Material for the task

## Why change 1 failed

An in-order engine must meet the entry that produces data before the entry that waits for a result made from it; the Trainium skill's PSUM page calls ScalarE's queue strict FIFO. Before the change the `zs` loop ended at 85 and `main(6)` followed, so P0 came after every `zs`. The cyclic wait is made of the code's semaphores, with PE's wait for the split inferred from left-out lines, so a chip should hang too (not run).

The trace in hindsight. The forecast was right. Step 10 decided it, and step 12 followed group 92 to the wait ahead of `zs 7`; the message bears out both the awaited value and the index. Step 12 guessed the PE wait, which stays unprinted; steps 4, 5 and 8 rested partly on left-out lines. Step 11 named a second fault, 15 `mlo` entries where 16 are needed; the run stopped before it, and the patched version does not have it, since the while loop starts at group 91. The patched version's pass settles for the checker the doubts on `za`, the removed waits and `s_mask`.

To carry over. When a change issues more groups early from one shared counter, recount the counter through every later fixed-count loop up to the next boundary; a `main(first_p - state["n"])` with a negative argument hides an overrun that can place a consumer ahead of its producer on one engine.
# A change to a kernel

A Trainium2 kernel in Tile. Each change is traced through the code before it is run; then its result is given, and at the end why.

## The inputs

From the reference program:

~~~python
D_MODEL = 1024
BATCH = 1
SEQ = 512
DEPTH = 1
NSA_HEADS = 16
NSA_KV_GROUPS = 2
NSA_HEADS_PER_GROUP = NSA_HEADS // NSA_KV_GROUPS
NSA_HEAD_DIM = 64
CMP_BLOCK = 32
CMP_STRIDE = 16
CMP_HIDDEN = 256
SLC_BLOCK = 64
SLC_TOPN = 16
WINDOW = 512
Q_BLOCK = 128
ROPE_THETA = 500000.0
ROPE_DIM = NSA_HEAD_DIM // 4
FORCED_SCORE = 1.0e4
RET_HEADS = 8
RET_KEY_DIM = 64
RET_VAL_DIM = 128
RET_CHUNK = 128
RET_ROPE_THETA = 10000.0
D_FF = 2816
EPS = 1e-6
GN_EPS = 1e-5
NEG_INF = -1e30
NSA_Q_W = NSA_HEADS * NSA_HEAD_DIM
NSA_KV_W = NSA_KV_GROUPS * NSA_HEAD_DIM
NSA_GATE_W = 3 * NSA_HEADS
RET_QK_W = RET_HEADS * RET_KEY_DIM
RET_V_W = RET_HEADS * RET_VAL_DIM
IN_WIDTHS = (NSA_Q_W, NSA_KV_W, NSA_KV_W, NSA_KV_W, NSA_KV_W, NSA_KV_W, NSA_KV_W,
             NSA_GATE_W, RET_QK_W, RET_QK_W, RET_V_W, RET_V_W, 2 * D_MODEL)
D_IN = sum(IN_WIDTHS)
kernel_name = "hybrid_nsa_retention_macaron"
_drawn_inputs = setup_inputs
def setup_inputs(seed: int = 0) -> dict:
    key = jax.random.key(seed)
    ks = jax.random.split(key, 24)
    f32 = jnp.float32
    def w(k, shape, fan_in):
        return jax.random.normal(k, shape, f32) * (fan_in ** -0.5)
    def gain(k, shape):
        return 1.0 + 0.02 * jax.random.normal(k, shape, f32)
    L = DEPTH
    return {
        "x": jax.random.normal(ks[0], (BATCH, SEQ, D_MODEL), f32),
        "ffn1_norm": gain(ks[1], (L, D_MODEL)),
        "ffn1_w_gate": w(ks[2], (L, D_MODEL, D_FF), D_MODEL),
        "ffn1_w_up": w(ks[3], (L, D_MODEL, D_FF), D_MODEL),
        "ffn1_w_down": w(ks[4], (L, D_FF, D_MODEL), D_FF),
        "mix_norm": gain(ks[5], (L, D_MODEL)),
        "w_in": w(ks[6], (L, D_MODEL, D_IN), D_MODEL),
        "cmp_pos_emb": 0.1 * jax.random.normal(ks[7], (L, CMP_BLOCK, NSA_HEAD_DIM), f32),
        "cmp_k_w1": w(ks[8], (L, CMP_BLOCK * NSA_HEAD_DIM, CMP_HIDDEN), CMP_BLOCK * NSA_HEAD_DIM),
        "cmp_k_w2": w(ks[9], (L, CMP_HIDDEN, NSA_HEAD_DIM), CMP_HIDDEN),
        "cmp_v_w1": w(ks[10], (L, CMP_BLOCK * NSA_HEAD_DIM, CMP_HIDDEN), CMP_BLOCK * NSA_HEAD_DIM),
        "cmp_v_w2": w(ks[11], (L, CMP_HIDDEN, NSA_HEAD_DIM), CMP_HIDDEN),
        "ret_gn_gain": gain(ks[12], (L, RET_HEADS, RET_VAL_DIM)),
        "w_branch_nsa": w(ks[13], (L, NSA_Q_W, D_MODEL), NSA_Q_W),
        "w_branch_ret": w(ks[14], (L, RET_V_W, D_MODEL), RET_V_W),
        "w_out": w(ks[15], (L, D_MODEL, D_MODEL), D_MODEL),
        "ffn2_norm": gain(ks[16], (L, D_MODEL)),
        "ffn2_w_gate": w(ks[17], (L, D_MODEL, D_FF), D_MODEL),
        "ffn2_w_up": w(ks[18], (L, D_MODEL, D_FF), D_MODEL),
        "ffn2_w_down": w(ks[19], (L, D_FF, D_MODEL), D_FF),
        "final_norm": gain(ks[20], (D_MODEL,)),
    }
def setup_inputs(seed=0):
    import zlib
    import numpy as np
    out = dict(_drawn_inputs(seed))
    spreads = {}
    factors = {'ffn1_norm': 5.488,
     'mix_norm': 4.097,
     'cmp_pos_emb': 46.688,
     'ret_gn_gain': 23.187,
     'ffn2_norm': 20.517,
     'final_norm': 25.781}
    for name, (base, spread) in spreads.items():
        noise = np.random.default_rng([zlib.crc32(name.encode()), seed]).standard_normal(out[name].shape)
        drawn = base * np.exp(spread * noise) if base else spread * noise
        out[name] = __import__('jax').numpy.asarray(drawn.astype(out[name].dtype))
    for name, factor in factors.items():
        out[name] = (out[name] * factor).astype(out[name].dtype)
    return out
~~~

...

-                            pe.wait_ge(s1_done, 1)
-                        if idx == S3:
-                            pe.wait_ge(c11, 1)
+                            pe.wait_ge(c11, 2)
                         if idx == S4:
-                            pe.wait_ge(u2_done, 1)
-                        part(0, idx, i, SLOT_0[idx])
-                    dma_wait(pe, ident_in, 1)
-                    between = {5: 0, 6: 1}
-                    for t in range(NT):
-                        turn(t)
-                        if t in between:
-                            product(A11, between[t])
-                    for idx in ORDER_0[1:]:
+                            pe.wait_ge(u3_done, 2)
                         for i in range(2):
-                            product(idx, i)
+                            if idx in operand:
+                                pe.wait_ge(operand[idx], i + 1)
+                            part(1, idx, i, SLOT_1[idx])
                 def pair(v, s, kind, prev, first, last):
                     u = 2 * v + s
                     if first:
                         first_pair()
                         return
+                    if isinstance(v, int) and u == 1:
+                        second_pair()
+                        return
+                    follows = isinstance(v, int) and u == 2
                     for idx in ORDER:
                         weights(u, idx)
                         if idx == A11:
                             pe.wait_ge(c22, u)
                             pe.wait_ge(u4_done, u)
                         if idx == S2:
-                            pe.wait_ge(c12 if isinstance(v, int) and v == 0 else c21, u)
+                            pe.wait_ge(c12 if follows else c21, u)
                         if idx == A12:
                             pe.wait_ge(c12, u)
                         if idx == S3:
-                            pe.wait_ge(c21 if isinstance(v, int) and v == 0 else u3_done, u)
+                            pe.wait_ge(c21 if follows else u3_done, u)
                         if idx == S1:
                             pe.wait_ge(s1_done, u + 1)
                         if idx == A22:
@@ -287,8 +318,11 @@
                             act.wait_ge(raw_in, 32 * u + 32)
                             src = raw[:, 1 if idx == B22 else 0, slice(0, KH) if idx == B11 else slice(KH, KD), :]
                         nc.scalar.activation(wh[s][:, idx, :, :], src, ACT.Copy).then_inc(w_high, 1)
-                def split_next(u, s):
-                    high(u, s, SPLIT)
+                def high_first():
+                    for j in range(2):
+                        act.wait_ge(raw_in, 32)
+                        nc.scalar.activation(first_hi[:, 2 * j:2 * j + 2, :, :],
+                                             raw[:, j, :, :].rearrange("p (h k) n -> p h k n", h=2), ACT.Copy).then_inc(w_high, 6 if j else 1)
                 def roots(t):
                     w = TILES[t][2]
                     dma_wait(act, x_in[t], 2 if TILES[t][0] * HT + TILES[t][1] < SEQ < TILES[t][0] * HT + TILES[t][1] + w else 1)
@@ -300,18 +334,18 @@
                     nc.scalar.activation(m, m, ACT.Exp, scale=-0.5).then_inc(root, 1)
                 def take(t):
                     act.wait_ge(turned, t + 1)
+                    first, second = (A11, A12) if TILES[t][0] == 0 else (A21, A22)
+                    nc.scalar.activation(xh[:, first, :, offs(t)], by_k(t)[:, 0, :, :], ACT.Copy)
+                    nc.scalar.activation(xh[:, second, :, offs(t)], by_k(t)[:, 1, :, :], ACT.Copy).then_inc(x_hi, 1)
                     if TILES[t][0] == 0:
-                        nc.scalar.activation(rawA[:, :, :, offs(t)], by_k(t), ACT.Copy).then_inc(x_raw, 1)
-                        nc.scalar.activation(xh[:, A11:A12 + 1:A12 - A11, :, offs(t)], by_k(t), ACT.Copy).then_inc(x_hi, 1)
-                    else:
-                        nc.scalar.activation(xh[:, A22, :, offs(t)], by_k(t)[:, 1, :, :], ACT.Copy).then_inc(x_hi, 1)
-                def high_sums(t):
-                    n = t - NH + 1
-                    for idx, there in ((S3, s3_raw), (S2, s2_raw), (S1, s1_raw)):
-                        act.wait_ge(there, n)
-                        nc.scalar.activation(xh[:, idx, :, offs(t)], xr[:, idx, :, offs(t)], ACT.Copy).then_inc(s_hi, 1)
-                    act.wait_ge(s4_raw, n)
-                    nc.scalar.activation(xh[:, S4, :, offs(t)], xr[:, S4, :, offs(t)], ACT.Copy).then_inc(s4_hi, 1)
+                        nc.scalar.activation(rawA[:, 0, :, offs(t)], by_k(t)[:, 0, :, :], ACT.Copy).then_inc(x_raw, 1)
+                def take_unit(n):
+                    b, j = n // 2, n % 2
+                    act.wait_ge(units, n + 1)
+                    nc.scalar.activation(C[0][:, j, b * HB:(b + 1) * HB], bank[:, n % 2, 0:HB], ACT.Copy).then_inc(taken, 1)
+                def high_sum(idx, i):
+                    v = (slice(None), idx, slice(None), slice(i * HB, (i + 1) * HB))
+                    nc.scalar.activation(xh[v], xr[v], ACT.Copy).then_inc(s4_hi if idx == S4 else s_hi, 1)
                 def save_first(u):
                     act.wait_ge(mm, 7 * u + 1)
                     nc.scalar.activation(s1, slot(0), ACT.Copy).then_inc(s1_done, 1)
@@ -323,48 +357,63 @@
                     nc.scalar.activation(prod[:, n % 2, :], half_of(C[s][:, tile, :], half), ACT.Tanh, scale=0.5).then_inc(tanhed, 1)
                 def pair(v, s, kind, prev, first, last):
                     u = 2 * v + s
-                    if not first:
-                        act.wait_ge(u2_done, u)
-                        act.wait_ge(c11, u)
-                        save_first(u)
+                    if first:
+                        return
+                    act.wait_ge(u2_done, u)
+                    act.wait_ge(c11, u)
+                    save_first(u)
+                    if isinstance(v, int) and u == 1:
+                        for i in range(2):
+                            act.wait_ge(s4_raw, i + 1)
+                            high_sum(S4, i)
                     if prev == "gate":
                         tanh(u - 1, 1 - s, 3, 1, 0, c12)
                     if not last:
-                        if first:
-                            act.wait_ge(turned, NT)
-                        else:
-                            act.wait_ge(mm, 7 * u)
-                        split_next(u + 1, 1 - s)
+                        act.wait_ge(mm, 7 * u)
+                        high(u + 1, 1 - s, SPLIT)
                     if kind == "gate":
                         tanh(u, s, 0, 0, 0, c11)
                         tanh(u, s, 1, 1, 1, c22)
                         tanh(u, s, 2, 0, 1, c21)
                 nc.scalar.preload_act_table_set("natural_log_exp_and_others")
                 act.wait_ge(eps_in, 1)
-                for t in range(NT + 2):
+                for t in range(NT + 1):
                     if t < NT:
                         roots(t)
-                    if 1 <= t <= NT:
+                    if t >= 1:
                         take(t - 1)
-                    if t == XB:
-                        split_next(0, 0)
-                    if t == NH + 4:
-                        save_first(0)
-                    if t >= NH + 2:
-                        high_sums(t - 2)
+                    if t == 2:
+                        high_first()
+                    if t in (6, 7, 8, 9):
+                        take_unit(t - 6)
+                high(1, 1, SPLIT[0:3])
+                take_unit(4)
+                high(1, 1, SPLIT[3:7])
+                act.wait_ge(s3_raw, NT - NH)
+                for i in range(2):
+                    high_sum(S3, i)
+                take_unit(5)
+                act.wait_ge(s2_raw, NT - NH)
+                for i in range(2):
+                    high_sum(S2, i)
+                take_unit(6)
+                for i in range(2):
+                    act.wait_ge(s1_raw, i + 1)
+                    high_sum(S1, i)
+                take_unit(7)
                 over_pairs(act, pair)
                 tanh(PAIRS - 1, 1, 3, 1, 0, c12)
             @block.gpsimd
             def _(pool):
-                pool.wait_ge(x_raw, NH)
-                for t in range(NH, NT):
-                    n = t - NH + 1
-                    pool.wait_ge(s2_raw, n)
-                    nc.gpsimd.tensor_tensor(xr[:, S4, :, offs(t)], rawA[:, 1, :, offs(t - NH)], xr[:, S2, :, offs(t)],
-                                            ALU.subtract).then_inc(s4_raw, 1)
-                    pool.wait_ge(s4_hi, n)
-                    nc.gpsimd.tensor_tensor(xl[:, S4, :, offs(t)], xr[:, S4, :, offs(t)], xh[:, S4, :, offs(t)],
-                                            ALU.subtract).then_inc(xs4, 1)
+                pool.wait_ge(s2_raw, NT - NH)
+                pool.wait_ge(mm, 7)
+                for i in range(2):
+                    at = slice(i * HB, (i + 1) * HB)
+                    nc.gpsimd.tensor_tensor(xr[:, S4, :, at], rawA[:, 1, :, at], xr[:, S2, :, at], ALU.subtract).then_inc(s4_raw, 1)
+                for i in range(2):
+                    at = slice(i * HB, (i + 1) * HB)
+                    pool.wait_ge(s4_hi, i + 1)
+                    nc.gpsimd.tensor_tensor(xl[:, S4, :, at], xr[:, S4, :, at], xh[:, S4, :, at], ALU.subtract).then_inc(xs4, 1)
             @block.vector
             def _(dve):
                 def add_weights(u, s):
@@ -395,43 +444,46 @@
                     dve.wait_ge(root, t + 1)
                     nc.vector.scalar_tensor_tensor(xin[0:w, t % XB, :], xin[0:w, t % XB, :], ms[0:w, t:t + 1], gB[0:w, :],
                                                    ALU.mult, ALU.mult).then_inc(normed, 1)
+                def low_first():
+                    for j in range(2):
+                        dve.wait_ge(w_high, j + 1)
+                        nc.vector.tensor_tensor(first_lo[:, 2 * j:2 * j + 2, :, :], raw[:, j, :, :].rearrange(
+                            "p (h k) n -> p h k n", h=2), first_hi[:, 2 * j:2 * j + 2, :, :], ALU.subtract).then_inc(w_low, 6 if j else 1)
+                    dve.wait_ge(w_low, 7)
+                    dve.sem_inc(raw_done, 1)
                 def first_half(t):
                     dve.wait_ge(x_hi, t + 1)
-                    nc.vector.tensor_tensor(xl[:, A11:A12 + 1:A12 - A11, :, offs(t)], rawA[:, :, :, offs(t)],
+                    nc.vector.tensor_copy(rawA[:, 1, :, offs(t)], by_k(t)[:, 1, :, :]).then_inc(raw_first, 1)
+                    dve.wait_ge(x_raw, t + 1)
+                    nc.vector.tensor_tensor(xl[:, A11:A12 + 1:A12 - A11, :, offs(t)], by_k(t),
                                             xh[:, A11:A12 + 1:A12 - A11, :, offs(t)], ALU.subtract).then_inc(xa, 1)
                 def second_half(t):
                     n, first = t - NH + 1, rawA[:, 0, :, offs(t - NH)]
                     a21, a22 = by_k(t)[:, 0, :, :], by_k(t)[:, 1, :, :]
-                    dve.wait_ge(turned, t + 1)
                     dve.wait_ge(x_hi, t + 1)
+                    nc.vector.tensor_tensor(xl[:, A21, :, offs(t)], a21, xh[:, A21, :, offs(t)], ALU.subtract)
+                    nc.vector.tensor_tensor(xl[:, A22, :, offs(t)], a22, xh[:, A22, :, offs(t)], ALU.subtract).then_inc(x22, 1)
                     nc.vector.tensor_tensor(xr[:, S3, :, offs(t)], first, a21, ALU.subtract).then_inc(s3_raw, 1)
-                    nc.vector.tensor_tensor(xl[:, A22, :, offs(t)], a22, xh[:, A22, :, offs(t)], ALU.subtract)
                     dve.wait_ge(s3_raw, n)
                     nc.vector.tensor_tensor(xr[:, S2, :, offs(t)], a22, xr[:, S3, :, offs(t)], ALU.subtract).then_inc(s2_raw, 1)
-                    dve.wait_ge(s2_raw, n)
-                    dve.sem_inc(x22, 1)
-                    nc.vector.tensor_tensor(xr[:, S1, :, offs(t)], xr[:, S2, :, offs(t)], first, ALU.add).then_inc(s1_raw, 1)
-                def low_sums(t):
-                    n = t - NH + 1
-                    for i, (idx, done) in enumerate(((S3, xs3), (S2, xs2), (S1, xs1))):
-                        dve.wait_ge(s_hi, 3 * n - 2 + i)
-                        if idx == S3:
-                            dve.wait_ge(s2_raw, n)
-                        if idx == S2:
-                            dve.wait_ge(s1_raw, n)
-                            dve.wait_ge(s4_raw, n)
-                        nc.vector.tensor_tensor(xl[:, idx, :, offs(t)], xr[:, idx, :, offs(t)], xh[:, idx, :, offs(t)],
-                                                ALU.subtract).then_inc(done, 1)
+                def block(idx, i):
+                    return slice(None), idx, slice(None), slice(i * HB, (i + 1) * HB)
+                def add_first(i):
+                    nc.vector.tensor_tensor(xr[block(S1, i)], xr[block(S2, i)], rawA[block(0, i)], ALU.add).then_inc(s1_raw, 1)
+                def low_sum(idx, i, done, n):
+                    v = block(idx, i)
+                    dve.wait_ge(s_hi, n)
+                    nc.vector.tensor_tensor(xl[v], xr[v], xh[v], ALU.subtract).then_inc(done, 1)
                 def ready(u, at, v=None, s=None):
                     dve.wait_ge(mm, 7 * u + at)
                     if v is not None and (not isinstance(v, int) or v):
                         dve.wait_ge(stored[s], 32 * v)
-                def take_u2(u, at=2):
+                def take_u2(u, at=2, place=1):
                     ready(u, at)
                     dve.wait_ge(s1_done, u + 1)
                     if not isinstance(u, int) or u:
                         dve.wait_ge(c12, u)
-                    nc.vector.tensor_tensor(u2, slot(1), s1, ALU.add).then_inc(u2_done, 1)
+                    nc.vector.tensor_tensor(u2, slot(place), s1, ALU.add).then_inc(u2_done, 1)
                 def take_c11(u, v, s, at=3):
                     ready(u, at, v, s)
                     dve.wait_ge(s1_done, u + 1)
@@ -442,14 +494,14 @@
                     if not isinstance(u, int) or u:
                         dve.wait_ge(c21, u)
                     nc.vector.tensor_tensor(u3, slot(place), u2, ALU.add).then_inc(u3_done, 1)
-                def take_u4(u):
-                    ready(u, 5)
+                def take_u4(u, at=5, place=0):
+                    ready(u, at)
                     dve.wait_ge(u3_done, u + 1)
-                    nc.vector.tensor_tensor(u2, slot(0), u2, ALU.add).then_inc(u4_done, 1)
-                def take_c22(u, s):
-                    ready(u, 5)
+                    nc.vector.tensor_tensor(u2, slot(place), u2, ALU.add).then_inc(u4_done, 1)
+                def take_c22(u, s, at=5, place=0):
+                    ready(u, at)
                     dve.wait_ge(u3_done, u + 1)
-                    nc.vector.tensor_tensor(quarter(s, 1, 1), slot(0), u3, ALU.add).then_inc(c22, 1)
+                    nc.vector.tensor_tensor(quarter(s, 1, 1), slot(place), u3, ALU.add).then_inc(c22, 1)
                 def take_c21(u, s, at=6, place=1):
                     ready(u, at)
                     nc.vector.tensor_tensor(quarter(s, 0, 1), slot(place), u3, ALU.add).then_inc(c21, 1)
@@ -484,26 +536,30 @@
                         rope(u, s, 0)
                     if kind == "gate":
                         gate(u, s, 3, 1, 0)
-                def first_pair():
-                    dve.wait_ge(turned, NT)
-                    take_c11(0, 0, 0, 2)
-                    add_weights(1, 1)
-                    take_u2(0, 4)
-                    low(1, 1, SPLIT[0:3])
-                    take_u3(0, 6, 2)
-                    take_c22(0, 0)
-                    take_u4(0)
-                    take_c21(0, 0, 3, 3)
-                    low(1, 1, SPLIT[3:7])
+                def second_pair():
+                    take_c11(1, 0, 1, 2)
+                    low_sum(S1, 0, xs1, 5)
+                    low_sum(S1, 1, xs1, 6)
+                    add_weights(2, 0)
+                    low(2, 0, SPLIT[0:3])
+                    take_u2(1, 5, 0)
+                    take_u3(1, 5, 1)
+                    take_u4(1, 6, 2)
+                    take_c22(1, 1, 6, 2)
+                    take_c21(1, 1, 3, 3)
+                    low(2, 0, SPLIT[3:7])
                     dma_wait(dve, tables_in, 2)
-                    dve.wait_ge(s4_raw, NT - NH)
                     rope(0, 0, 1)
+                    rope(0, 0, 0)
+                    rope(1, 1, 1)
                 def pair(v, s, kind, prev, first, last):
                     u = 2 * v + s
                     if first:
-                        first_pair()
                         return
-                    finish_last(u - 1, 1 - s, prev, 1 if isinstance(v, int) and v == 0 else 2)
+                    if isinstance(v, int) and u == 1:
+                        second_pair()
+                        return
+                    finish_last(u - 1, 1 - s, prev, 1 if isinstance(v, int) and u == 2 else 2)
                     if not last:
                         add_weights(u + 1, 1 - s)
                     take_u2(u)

---

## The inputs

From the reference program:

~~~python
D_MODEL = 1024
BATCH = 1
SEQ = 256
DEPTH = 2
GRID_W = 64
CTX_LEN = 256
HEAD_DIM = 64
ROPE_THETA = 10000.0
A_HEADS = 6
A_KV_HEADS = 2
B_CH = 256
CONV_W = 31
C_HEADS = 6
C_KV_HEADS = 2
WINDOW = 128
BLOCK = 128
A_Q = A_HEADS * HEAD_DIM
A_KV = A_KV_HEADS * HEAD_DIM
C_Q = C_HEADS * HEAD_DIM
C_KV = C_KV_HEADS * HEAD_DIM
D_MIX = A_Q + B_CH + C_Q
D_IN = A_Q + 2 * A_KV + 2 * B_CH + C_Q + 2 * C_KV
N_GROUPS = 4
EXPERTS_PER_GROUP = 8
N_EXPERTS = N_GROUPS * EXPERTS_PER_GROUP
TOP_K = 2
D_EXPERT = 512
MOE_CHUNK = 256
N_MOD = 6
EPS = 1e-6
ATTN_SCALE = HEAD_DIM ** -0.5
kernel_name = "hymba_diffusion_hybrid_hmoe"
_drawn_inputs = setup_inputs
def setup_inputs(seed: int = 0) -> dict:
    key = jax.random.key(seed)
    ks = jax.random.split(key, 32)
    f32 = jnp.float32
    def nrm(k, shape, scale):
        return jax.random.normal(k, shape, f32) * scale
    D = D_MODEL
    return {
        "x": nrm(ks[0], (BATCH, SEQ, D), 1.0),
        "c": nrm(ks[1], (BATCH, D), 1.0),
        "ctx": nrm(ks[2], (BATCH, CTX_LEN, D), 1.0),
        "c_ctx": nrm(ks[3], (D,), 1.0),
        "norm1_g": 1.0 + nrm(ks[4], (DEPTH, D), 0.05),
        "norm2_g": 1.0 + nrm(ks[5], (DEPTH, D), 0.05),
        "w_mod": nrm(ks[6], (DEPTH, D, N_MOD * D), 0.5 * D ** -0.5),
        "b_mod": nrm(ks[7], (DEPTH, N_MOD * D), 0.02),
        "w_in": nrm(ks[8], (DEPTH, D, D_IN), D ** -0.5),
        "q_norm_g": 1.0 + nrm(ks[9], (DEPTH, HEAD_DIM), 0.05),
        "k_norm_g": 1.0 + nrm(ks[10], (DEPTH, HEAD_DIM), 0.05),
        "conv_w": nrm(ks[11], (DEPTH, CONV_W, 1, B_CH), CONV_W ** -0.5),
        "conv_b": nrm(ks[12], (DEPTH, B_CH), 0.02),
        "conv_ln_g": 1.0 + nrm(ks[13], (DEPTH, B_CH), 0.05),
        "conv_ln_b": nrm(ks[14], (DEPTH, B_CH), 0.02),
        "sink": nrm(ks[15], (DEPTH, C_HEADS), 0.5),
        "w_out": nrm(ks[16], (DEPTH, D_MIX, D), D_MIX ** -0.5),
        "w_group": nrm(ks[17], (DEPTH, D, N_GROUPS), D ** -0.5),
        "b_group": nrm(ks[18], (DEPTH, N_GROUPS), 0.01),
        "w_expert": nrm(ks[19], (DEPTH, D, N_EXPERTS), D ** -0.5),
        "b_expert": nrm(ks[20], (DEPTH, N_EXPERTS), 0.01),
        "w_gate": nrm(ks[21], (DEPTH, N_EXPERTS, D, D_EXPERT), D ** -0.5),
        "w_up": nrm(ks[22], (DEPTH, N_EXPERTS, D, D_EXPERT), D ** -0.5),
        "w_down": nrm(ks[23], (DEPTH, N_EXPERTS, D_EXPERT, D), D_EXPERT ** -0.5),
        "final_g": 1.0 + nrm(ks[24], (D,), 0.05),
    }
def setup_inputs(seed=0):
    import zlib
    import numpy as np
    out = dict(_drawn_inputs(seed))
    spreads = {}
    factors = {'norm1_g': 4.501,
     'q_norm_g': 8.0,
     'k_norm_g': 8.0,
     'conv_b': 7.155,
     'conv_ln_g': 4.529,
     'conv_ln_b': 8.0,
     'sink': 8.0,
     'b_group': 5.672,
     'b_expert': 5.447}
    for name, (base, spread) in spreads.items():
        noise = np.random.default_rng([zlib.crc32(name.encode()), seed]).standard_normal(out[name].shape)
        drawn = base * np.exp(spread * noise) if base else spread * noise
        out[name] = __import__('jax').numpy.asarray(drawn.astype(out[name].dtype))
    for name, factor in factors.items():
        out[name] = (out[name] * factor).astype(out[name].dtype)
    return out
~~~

Assignment
Repeat word for word the lines above that run from the line containing "## Why change 1 failed" through the line containing "Q_BLOCK = 128", both ends included, and nothing else.

Solved problem
## Why change 1 failed

An in-order engine must meet the entry that produces data before the entry that waits for a result made from it; the Trainium skill's PSUM page calls ScalarE's queue strict FIFO. Before the change the `zs` loop ended at 85 and `main(6)` followed, so P0 came after every `zs`. The cyclic wait is made of the code's semaphores, with PE's wait for the split inferred from left-out lines, so a chip should hang too (not run).

The trace in hindsight. The forecast was right. Step 10 decided it, and step 12 followed group 92 to the wait ahead of `zs 7`; the message bears out both the awaited value and the index. Step 12 guessed the PE wait, which stays unprinted; steps 4, 5 and 8 rested partly on left-out lines. Step 11 named a second fault, 15 `mlo` entries where 16 are needed; the run stopped before it, and the patched version does not have it, since the while loop starts at group 91. The patched version's pass settles for the checker the doubts on `za`, the removed waits and `s_mask`.

To carry over. When a change issues more groups early from one shared counter, recount the counter through every later fixed-count loop up to the next boundary; a `main(first_p - state["n"])` with a negative argument hides an overrun that can place a consumer ahead of its producer on one engine.
# A change to a kernel

A Trainium2 kernel in Tile. Each change is traced through the code before it is run; then its result is given, and at the end why.

## The inputs

From the reference program:

~~~python
D_MODEL = 1024
BATCH = 1
SEQ = 512
DEPTH = 1
NSA_HEADS = 16
NSA_KV_GROUPS = 2
NSA_HEADS_PER_GROUP = NSA_HEADS // NSA_KV_GROUPS
NSA_HEAD_DIM = 64
CMP_BLOCK = 32
CMP_STRIDE = 16
CMP_HIDDEN = 256
SLC_BLOCK = 64
SLC_TOPN = 16
WINDOW = 512
Q_BLOCK = 128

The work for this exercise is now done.